Segment Start: Task input

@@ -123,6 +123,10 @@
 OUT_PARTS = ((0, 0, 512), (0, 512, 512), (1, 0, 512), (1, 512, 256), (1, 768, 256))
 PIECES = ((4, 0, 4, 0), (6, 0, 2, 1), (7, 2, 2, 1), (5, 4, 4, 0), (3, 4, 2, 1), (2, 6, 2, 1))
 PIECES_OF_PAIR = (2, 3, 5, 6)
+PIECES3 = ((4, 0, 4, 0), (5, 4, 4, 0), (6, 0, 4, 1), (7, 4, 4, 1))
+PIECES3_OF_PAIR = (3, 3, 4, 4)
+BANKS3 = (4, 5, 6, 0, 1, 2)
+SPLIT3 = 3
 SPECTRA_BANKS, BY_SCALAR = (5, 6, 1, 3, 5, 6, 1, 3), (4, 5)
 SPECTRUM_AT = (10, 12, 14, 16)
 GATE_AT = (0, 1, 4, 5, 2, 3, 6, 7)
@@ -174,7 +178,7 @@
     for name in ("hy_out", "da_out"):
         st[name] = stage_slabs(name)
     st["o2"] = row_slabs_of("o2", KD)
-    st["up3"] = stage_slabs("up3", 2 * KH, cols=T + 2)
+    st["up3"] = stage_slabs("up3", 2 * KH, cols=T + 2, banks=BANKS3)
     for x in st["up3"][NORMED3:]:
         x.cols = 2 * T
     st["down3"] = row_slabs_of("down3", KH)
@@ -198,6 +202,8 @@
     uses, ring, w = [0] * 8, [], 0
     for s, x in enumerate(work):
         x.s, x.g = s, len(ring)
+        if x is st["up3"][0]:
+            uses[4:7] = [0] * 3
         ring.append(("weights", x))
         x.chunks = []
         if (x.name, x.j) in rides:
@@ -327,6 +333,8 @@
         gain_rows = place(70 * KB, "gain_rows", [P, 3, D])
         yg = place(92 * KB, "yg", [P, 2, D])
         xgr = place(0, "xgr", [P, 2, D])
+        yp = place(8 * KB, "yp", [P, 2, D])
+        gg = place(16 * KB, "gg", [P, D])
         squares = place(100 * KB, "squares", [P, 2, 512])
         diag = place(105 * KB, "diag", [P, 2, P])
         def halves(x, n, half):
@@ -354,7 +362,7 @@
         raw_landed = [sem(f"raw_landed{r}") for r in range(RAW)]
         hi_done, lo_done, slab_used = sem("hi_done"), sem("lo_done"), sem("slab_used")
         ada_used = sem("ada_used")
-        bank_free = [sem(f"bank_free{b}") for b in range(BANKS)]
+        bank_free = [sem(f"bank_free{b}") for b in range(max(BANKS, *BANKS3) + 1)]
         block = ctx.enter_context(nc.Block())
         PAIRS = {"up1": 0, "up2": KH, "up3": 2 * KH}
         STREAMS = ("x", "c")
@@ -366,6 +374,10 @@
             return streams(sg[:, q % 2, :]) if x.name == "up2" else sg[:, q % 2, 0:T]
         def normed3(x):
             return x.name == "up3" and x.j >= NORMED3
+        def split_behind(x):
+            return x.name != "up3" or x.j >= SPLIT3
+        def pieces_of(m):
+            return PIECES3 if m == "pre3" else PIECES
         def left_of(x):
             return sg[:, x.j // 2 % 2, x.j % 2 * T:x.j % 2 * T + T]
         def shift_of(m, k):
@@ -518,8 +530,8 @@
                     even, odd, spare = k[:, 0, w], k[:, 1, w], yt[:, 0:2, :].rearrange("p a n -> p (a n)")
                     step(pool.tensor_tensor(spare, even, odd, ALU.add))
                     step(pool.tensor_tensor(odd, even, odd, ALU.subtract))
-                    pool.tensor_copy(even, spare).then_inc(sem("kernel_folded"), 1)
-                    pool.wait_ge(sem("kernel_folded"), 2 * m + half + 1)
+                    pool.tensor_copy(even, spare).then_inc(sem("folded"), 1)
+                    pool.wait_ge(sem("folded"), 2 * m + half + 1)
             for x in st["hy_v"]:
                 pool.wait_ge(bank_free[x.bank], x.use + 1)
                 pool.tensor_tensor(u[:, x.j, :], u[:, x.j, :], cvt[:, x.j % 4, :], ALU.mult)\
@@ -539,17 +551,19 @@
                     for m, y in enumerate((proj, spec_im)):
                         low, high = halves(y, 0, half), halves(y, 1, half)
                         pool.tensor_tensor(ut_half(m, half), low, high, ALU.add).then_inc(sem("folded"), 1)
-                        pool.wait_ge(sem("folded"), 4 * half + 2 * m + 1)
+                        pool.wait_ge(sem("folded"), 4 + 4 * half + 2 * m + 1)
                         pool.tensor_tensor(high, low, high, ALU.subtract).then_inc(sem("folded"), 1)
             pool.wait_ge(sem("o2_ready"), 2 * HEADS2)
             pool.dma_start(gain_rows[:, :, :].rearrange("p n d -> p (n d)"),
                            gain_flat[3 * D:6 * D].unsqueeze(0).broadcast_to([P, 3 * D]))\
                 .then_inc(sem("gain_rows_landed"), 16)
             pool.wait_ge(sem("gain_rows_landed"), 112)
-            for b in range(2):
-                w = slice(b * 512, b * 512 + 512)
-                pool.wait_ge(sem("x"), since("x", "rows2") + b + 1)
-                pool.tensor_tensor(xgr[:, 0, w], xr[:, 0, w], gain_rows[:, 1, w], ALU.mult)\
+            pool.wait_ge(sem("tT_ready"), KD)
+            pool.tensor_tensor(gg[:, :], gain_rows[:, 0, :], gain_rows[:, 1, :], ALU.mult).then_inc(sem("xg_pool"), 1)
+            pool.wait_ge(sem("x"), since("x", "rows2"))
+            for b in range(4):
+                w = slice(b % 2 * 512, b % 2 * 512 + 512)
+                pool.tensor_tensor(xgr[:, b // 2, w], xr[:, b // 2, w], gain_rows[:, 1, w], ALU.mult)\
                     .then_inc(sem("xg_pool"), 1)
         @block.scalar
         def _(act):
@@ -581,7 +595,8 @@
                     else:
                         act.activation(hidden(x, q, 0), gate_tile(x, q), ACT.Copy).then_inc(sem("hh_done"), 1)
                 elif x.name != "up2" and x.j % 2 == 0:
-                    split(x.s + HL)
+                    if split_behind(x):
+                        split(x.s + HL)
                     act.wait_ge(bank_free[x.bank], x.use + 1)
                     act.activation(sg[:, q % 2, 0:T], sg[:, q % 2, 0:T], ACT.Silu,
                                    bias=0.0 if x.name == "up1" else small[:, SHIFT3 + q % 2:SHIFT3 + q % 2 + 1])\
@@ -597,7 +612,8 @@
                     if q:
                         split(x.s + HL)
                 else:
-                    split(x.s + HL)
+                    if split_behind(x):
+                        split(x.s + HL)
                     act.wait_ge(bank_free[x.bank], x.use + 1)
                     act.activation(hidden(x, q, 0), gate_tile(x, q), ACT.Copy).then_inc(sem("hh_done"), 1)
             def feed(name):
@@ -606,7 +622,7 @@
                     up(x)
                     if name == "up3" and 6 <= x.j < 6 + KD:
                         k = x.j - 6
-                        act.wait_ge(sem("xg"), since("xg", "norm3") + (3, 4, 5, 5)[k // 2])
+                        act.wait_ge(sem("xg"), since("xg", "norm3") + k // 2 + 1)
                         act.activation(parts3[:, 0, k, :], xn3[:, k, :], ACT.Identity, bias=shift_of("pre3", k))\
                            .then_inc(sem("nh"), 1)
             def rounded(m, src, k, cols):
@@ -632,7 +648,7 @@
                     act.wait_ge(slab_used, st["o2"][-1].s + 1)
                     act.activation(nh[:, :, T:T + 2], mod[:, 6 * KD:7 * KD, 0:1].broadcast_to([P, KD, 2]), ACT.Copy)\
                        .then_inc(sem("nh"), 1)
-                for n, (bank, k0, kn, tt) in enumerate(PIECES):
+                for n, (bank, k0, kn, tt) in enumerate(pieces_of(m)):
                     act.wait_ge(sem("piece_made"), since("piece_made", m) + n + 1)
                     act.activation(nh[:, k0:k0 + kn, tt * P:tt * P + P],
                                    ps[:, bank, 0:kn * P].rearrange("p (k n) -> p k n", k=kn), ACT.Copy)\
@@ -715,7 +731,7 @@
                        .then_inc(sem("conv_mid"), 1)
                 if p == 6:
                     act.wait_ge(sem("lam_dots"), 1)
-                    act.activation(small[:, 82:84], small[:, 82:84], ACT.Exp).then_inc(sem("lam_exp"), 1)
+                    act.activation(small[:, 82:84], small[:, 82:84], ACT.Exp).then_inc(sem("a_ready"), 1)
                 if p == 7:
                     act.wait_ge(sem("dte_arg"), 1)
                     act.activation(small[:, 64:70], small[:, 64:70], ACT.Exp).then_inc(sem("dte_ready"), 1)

Segment End: Task input
Segment Start: Task input

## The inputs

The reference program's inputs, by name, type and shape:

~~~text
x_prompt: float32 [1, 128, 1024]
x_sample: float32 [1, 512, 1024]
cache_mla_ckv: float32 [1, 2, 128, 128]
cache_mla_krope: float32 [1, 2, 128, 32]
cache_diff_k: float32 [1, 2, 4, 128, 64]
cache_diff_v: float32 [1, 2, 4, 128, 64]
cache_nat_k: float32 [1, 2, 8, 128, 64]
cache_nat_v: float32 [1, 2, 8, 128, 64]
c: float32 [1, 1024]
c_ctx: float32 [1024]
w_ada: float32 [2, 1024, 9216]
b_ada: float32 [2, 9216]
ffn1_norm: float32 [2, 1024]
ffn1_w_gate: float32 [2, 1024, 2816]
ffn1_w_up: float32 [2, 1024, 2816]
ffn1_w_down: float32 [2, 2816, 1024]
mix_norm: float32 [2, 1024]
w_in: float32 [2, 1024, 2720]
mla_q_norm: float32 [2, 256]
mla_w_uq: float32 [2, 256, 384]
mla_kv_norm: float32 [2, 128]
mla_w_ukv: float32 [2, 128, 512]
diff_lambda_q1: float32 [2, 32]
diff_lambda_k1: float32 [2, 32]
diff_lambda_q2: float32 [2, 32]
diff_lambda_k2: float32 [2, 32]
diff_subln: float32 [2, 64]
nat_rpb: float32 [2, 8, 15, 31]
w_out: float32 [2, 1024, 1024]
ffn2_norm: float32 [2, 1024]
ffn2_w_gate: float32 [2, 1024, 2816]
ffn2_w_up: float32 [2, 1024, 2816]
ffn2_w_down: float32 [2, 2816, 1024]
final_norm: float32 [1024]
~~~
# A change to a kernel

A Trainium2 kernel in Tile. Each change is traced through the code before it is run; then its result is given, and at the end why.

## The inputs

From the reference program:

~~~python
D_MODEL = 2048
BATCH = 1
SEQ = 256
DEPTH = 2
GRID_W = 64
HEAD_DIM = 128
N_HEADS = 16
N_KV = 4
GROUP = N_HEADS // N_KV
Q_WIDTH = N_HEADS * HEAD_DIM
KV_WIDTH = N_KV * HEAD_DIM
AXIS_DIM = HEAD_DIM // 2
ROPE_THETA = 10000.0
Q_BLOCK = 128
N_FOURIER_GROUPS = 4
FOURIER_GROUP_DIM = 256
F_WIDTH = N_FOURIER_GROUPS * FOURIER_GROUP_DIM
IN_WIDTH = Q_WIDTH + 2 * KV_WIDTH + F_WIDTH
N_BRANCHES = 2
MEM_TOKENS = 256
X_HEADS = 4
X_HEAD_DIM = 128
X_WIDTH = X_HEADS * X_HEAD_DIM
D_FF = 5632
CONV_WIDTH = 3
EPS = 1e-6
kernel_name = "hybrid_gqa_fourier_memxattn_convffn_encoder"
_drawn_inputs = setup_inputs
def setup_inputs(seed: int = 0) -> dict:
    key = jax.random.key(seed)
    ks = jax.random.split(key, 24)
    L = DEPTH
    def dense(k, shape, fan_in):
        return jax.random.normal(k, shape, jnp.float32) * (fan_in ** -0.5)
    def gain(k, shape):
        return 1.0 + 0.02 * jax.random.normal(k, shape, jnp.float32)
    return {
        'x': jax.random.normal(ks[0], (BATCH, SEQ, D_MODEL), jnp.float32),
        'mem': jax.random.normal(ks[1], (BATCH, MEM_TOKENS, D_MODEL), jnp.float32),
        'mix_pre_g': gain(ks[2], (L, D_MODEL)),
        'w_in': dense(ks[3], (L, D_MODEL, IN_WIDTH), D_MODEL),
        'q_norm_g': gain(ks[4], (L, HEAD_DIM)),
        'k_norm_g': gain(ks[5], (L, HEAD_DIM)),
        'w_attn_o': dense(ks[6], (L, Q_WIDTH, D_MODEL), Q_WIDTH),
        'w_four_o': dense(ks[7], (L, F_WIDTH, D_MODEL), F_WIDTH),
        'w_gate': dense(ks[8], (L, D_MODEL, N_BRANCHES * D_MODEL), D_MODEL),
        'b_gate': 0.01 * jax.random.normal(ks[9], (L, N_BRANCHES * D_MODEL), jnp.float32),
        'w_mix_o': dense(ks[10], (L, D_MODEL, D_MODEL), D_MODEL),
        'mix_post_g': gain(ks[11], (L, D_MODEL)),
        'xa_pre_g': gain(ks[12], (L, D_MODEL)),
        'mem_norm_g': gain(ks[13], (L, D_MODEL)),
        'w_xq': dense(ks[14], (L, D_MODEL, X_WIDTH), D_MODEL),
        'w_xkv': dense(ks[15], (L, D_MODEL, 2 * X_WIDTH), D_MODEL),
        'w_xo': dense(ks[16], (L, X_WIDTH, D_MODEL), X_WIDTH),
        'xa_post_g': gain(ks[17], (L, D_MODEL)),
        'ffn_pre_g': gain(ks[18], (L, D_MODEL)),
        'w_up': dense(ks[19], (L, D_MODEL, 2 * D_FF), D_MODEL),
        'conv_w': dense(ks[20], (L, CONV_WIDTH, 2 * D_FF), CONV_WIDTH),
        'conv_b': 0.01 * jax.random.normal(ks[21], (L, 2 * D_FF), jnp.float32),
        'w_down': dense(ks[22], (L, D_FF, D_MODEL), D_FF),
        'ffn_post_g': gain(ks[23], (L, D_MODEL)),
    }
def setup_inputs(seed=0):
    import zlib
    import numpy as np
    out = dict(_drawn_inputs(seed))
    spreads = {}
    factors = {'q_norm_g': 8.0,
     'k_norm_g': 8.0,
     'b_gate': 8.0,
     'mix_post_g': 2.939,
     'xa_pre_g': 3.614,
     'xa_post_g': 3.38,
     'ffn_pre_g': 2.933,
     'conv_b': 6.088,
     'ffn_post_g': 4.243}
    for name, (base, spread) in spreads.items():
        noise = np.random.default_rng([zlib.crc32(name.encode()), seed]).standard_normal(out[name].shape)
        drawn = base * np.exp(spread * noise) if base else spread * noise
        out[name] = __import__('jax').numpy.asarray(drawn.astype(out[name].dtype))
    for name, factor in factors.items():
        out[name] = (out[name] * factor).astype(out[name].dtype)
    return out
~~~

Segment End: Task input

● What you should do: Your reply is to repeat, unchanged, the lines above running from the one with "pool.wait_ge(bank_free[x.bank], x.use +" up to and including the one with "for m, y in".

● Answer space:
                 pool.wait_ge(bank_free[x.bank], x.use + 1)
                 pool.tensor_tensor(u[:, x.j, :], u[:, x.j, :], cvt[:, x.j % 4, :], ALU.mult)\
@@ -539,17 +551,19 @@
                     for m, y in enumerate((proj, spec_im)):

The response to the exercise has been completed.